#### [What is expected]
Only the lines from the top of the data through the one with "-574,9 +574,8 @@" are to be written out, each exactly as it stands.

(Stored data)
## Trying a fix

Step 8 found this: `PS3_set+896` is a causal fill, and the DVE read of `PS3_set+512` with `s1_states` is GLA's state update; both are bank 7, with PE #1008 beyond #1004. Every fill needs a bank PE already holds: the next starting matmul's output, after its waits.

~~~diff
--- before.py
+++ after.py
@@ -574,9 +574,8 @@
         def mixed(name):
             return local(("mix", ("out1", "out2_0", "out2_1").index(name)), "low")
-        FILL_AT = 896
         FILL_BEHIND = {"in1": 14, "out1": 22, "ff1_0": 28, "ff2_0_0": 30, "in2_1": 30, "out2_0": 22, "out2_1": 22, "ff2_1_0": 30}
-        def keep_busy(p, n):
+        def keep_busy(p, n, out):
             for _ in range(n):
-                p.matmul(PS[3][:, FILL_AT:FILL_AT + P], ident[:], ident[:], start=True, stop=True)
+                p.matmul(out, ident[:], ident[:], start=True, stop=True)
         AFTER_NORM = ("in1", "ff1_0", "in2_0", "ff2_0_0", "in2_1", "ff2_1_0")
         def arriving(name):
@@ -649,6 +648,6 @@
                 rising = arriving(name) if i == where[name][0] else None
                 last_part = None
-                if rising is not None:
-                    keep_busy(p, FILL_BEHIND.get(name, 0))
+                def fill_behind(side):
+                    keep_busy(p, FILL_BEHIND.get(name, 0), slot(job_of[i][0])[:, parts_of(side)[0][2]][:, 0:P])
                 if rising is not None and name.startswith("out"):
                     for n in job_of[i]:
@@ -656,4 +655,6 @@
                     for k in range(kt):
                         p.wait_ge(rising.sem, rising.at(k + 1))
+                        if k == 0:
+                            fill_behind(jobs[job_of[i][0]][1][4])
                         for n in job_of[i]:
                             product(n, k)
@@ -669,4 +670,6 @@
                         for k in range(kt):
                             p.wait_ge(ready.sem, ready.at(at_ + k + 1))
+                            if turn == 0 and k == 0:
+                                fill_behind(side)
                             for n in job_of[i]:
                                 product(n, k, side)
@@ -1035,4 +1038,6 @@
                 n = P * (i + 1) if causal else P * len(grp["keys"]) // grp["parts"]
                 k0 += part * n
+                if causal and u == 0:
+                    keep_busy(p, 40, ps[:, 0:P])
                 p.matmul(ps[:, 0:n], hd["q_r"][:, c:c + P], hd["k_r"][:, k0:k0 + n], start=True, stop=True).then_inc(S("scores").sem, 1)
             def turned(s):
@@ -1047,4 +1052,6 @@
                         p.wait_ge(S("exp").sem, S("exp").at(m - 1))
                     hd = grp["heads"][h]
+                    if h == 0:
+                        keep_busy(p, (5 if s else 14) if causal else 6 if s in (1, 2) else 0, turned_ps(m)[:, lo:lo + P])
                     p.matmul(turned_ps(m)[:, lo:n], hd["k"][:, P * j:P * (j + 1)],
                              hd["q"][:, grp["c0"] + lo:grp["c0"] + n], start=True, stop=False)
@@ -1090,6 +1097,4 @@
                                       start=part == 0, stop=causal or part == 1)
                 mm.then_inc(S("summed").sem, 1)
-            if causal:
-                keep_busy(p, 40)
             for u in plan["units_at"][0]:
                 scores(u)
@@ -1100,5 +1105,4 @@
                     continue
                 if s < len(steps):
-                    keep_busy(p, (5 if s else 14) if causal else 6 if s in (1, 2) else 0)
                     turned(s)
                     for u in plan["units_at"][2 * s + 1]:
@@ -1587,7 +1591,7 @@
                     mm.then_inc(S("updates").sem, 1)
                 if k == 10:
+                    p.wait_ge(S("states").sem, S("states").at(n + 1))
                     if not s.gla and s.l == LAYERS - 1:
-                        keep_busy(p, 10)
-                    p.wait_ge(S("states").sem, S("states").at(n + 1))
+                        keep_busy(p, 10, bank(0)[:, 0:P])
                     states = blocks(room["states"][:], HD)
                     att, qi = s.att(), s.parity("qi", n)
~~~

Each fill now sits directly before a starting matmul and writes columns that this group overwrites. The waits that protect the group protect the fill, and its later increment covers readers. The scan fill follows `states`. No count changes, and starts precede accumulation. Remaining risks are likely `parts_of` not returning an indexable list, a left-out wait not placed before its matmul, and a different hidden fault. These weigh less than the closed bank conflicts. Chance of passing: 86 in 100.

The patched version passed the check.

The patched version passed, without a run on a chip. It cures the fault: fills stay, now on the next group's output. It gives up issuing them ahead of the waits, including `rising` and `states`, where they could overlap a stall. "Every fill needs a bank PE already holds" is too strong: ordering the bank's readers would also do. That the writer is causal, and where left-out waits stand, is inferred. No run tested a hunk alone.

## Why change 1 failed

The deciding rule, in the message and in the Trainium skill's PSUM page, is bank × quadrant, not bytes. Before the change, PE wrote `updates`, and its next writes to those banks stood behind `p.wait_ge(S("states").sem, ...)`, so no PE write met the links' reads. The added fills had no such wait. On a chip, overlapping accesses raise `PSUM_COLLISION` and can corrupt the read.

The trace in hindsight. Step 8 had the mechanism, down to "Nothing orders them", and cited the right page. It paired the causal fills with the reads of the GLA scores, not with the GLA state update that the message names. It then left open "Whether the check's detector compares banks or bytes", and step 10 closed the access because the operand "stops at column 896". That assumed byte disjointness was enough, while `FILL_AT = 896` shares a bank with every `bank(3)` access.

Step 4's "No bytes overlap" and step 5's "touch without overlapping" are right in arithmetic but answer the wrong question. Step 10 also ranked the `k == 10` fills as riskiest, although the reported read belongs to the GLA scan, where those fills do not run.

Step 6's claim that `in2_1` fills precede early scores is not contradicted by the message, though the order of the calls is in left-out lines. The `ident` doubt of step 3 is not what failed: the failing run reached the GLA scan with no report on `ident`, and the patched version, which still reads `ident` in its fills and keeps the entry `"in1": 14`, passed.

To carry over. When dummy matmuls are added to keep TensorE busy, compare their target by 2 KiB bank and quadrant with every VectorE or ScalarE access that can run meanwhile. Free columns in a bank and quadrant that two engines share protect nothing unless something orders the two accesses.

#### [Completed exercise]
## Trying a fix

Step 8 found this: `PS3_set+896` is a causal fill, and the DVE read of `PS3_set+512` with `s1_states` is GLA's state update; both are bank 7, with PE #1008 beyond #1004. Every fill needs a bank PE already holds: the next starting matmul's output, after its waits.

~~~diff
--- before.py
+++ after.py
@@ -574,9 +574,8 @@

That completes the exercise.